(Collected data entries)
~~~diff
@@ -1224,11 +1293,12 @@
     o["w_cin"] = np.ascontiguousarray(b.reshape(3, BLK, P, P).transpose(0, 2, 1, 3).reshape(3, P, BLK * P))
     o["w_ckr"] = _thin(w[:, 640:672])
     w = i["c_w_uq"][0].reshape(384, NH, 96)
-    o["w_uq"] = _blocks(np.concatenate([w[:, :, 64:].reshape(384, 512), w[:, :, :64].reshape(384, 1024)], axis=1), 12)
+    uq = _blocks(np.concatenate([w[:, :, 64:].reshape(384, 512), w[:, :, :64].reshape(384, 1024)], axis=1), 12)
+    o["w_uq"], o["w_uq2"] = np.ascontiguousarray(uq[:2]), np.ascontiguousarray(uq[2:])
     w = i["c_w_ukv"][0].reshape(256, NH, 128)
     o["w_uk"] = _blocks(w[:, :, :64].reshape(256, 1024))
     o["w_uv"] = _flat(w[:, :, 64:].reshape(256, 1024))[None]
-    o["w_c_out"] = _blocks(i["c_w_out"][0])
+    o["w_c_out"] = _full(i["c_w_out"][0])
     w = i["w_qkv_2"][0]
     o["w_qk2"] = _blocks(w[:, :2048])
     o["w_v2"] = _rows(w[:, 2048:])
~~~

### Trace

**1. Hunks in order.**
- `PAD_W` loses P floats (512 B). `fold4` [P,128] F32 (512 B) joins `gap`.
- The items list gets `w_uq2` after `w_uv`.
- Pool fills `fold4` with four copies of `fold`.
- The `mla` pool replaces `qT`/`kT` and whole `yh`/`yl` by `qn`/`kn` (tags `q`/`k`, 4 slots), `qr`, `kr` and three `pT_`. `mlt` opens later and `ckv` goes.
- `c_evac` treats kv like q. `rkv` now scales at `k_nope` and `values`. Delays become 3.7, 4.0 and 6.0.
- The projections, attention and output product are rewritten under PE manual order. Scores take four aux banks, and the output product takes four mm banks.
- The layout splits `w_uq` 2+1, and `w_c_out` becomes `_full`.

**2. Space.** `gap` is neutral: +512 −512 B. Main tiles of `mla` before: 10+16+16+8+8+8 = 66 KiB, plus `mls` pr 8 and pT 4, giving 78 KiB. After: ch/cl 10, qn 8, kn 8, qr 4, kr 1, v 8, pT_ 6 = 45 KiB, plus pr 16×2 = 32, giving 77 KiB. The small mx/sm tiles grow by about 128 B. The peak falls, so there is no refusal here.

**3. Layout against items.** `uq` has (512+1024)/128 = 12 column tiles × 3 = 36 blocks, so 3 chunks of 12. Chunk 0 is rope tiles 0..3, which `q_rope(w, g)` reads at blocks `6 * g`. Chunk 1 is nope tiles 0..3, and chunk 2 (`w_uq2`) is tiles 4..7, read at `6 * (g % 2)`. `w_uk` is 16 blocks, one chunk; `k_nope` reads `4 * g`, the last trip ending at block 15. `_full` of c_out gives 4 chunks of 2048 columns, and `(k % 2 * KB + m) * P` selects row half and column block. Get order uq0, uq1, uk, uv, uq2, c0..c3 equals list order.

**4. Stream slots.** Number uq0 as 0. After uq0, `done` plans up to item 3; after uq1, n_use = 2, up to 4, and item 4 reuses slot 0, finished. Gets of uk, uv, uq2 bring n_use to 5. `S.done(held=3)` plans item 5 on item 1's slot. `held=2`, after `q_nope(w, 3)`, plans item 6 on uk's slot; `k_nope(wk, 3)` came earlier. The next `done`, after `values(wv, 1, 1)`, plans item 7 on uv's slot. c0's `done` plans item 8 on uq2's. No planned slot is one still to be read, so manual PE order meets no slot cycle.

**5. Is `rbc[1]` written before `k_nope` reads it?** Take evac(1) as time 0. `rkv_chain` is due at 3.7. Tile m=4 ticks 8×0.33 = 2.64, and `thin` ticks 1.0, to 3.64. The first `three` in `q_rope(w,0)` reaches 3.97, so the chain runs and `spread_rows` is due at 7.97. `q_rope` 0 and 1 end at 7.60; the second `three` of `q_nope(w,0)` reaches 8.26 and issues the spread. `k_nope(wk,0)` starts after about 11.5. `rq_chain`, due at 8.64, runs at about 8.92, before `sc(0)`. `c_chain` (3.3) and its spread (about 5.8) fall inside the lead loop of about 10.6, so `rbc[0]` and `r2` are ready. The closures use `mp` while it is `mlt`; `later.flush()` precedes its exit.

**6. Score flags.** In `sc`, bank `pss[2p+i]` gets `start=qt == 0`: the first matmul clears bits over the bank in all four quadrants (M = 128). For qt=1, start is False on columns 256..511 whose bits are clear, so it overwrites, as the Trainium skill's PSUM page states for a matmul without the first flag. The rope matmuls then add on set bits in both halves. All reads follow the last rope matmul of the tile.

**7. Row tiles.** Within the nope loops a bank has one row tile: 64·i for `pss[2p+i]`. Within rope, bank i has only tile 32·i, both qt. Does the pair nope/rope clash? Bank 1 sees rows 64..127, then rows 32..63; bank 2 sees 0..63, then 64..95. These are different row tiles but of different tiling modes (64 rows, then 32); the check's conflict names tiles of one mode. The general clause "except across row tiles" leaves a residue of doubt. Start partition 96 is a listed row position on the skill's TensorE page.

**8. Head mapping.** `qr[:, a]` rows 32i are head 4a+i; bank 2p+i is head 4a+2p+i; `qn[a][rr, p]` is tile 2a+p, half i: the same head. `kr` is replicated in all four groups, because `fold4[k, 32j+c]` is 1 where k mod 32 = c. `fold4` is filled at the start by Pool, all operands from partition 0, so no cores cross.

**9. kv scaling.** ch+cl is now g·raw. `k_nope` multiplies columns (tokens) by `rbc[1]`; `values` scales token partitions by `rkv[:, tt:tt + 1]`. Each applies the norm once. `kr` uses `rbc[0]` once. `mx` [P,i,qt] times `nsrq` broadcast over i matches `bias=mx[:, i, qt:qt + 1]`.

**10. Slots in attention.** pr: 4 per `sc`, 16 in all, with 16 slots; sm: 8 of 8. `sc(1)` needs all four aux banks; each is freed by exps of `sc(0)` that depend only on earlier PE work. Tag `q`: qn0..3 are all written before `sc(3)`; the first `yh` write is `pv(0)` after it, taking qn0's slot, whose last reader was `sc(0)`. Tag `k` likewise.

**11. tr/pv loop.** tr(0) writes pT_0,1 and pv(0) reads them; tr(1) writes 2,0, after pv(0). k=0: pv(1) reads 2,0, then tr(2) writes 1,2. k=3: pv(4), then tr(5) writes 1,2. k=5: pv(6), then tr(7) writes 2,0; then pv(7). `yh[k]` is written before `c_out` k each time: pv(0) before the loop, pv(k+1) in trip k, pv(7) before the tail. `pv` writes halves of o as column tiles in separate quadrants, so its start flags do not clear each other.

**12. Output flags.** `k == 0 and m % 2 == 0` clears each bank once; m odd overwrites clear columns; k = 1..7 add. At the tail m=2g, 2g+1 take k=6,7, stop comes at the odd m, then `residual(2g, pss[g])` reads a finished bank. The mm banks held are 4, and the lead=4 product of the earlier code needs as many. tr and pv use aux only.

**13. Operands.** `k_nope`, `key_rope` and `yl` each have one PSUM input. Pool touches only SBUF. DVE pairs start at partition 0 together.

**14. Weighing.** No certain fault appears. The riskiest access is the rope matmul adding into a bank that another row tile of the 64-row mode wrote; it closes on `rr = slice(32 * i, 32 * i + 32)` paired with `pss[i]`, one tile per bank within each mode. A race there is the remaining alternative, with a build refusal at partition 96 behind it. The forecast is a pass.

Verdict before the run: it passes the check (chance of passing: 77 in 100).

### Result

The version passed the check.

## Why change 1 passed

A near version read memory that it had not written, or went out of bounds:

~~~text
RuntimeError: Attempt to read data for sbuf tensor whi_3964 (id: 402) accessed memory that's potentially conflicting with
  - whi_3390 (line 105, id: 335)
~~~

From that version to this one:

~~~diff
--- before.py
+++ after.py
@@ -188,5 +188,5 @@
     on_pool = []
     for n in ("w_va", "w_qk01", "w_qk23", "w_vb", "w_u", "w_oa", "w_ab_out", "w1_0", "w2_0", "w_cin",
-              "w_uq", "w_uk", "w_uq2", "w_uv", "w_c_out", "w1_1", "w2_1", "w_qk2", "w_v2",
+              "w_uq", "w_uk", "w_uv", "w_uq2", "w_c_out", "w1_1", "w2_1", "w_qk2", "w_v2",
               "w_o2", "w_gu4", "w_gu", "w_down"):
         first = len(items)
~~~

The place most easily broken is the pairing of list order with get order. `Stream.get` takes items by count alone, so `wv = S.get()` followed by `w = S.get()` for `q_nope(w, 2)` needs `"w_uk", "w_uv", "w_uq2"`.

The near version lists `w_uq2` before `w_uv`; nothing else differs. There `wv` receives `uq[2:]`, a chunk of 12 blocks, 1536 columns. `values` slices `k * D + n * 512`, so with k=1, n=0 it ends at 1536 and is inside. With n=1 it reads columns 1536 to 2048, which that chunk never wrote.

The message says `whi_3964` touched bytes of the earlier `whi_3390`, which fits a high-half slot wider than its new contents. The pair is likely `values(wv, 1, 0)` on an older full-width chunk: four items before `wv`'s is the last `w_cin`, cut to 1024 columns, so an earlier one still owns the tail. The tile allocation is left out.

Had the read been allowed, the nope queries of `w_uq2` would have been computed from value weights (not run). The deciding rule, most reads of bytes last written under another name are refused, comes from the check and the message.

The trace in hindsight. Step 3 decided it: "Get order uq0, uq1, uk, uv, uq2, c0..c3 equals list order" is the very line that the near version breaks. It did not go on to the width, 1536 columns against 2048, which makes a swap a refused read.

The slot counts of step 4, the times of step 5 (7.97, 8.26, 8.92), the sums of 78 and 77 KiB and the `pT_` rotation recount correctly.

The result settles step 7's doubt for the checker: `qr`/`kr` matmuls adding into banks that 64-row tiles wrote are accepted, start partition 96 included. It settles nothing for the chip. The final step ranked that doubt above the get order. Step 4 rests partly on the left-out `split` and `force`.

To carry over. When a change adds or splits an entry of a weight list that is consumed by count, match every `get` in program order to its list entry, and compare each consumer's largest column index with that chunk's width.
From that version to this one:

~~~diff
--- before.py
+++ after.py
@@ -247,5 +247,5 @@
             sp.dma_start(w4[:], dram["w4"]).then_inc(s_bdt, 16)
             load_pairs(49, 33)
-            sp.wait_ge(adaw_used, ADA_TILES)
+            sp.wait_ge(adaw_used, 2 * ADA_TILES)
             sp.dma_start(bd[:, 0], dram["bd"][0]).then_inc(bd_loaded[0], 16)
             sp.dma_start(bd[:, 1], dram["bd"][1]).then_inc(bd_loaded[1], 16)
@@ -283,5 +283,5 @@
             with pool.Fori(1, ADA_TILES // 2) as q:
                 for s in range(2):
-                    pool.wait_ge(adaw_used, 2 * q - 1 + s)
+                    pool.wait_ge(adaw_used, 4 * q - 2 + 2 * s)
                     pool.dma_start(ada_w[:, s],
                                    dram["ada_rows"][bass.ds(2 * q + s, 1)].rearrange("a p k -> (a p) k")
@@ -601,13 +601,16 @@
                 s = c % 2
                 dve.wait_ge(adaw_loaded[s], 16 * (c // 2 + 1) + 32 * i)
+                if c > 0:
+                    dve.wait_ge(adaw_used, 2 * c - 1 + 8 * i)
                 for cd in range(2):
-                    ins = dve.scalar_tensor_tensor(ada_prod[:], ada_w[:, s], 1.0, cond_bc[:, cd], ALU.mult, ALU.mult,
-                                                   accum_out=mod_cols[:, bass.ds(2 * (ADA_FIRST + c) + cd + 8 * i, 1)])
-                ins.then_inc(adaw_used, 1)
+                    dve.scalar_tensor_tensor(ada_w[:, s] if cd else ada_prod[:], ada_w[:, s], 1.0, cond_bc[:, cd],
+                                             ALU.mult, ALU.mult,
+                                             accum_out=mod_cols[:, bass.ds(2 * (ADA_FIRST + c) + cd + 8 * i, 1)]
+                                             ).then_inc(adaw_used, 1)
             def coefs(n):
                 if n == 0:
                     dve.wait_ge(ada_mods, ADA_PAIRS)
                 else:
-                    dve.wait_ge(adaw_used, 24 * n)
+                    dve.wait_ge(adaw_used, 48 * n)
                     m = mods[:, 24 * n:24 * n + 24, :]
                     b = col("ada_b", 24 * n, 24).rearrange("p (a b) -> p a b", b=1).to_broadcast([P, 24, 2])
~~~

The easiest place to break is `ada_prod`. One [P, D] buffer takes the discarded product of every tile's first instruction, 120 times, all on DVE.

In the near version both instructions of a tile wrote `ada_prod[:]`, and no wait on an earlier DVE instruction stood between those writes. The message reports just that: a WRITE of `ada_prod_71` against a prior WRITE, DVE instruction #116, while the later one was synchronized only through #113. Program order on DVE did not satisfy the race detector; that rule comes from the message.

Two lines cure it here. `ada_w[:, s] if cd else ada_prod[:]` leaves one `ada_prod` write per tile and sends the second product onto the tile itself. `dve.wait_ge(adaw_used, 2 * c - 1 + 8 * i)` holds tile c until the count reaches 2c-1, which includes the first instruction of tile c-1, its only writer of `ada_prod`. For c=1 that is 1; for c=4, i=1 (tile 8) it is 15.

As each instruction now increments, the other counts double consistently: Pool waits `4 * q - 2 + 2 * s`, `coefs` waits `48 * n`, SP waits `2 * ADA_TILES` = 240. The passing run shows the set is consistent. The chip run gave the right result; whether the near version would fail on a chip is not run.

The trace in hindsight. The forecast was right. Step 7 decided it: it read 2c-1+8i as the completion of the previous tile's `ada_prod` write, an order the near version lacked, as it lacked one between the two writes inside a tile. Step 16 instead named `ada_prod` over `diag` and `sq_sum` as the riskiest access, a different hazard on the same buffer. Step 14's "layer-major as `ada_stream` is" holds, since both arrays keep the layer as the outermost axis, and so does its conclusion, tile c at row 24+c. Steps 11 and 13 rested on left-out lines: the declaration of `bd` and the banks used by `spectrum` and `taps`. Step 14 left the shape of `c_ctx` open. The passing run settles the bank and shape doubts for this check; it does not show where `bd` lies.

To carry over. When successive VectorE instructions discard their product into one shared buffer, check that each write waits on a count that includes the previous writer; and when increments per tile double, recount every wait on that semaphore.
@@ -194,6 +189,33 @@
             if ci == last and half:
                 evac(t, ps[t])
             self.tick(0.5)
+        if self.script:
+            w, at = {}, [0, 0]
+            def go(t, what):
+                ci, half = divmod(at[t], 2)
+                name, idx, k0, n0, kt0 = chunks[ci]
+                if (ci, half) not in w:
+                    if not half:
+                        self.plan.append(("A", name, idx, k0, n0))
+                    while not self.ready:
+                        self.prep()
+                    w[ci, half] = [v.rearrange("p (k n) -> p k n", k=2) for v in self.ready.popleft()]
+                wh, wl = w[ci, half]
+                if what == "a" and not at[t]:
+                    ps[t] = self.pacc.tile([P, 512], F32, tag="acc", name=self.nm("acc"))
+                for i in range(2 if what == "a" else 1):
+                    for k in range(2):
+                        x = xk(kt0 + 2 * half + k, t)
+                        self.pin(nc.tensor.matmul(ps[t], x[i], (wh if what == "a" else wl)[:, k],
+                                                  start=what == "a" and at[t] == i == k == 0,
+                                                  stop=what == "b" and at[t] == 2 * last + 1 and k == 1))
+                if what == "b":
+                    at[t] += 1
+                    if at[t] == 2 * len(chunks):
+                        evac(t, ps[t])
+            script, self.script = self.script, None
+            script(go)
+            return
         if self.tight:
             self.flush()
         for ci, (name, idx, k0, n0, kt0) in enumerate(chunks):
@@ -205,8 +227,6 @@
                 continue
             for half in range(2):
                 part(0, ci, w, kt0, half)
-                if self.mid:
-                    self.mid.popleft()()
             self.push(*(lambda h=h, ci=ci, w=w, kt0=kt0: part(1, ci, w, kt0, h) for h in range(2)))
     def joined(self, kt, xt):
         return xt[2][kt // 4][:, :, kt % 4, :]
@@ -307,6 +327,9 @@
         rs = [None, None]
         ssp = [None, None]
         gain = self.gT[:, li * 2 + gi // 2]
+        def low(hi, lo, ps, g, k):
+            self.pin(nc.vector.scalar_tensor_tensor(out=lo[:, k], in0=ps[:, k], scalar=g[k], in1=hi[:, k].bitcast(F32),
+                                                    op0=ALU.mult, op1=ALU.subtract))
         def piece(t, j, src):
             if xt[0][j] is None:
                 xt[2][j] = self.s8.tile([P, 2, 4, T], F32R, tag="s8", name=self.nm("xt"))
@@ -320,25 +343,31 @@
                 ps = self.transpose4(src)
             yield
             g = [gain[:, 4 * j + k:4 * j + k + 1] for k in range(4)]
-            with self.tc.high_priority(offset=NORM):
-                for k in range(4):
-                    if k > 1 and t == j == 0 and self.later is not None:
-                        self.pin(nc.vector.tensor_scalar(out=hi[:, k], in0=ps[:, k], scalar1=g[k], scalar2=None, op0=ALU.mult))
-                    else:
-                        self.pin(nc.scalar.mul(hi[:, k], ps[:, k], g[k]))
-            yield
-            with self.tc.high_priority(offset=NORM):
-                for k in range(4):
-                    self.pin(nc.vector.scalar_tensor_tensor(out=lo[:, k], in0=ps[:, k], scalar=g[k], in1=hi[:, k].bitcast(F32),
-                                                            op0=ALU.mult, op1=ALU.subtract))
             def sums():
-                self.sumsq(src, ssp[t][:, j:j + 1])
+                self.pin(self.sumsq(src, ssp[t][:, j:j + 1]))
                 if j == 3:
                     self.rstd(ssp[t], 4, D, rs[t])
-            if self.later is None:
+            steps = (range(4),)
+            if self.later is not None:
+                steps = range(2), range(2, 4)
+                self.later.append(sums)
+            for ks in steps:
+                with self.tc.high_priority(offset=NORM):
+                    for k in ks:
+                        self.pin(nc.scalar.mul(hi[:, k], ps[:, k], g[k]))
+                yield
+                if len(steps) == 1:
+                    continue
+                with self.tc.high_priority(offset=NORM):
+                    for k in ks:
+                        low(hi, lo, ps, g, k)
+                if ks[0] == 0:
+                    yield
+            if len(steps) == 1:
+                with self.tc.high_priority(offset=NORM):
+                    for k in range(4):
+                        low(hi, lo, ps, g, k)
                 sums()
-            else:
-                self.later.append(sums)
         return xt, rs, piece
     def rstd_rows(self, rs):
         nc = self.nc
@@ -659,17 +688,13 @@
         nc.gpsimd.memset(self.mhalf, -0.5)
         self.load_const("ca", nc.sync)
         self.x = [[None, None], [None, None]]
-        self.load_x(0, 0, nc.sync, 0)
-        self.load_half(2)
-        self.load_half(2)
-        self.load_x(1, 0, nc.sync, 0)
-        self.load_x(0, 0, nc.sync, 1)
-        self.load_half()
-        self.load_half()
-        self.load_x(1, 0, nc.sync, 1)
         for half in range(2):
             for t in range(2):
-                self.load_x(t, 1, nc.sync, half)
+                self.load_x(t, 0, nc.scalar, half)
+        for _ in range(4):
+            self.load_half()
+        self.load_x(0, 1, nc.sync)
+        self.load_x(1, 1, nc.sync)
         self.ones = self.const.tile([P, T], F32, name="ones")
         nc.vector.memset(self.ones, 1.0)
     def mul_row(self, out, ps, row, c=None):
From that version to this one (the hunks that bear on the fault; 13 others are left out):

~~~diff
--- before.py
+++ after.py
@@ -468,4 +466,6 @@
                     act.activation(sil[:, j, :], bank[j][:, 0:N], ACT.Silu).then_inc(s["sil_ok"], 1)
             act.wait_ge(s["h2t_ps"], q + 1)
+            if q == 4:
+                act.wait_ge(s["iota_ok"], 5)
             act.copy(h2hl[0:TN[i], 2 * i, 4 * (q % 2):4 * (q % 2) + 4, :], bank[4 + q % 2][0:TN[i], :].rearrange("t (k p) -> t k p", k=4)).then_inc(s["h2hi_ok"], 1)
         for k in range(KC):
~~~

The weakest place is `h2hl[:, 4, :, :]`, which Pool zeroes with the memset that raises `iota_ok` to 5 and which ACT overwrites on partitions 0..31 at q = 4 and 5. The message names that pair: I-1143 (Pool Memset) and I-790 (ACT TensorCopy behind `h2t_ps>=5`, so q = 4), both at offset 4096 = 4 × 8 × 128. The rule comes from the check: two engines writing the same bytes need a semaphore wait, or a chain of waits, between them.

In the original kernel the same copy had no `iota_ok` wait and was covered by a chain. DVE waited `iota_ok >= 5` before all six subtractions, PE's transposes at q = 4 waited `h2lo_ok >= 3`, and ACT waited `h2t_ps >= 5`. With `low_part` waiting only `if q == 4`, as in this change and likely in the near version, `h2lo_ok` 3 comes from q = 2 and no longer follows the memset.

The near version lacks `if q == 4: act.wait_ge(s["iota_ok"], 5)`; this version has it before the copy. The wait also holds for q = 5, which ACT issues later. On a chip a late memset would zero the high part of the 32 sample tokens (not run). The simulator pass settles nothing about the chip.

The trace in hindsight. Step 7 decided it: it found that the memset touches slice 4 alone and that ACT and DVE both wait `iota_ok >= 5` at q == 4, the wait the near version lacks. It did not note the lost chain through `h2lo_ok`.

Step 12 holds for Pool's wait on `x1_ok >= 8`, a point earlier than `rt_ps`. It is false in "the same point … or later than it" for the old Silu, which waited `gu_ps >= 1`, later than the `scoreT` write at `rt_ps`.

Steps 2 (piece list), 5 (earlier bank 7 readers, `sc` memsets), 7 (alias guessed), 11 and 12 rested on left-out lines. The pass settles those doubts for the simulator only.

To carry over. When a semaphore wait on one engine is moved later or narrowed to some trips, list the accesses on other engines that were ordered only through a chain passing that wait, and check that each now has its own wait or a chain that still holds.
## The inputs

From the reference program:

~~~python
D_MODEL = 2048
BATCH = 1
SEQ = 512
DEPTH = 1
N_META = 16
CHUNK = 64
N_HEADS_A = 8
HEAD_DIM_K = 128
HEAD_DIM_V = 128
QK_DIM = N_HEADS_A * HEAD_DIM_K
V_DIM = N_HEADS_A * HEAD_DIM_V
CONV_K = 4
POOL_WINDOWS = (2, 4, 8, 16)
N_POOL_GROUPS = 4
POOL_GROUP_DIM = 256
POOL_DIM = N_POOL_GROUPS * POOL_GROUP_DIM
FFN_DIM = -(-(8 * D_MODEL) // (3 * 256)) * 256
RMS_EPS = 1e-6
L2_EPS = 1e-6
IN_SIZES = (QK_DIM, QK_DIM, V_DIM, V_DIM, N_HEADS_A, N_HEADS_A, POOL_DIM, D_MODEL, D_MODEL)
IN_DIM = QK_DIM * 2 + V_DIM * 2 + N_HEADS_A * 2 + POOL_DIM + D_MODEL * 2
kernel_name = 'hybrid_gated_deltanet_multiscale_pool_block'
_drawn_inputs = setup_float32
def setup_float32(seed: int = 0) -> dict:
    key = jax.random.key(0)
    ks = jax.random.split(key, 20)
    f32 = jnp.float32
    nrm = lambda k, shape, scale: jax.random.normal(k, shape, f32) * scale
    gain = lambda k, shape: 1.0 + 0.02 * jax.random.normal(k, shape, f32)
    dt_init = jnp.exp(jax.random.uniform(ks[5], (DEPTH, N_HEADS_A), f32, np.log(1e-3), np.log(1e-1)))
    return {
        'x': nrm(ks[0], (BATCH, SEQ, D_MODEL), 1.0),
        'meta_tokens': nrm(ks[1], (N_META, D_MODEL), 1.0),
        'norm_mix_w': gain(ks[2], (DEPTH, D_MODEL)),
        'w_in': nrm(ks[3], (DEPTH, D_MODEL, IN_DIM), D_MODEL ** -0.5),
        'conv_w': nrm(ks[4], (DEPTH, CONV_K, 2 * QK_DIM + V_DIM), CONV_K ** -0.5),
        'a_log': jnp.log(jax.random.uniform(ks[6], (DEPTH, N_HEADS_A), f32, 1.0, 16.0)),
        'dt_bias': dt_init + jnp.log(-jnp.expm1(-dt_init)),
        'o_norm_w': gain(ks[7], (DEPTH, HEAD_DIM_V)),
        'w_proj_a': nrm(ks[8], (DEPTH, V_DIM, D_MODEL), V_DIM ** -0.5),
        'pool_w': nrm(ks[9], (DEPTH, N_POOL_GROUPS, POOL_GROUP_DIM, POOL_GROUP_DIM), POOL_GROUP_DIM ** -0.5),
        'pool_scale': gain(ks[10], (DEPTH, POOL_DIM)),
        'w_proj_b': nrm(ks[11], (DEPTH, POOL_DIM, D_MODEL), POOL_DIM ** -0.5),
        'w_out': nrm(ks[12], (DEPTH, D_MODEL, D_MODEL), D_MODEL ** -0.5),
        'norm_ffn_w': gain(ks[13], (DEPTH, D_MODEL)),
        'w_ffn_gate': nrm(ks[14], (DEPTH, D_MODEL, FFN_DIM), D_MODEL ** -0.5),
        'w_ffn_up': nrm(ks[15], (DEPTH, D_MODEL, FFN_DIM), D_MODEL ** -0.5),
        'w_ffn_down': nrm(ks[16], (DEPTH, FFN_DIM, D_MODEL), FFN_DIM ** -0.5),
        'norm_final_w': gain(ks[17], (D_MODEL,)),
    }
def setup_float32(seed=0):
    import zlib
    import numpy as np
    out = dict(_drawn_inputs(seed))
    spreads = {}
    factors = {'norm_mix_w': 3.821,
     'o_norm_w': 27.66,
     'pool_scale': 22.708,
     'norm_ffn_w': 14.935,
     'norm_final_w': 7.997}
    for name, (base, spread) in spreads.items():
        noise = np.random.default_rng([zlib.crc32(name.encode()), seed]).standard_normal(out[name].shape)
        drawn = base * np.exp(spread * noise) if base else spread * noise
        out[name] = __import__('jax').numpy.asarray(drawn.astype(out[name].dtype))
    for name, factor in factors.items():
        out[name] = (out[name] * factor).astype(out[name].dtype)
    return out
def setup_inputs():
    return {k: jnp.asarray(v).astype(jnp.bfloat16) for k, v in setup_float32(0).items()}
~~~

• **PROBLEM DETAILS**
Above are the records; repeat exactly the lines from the one holding "- The projections, attention" down to the one holding "no refusal here.", end lines included.

• **THE ANSWER**
- The projections, attention and output product are rewritten under PE manual order. Scores take four aux banks, and the output product takes four mm banks.
- The layout splits `w_uq` 2+1, and `w_c_out` becomes `_full`.

**2. Space.** `gap` is neutral: +512 −512 B. Main tiles of `mla` before: 10+16+16+8+8+8 = 66 KiB, plus `mls` pr 8 and pT 4, giving 78 KiB. After: ch/cl 10, qn 8, kn 8, qr 4, kr 1, v 8, pT_ 6 = 45 KiB, plus pr 16×2 = 32, giving 77 KiB. The small mx/sm tiles grow by about 128 B. The peak falls, so there is no refusal here.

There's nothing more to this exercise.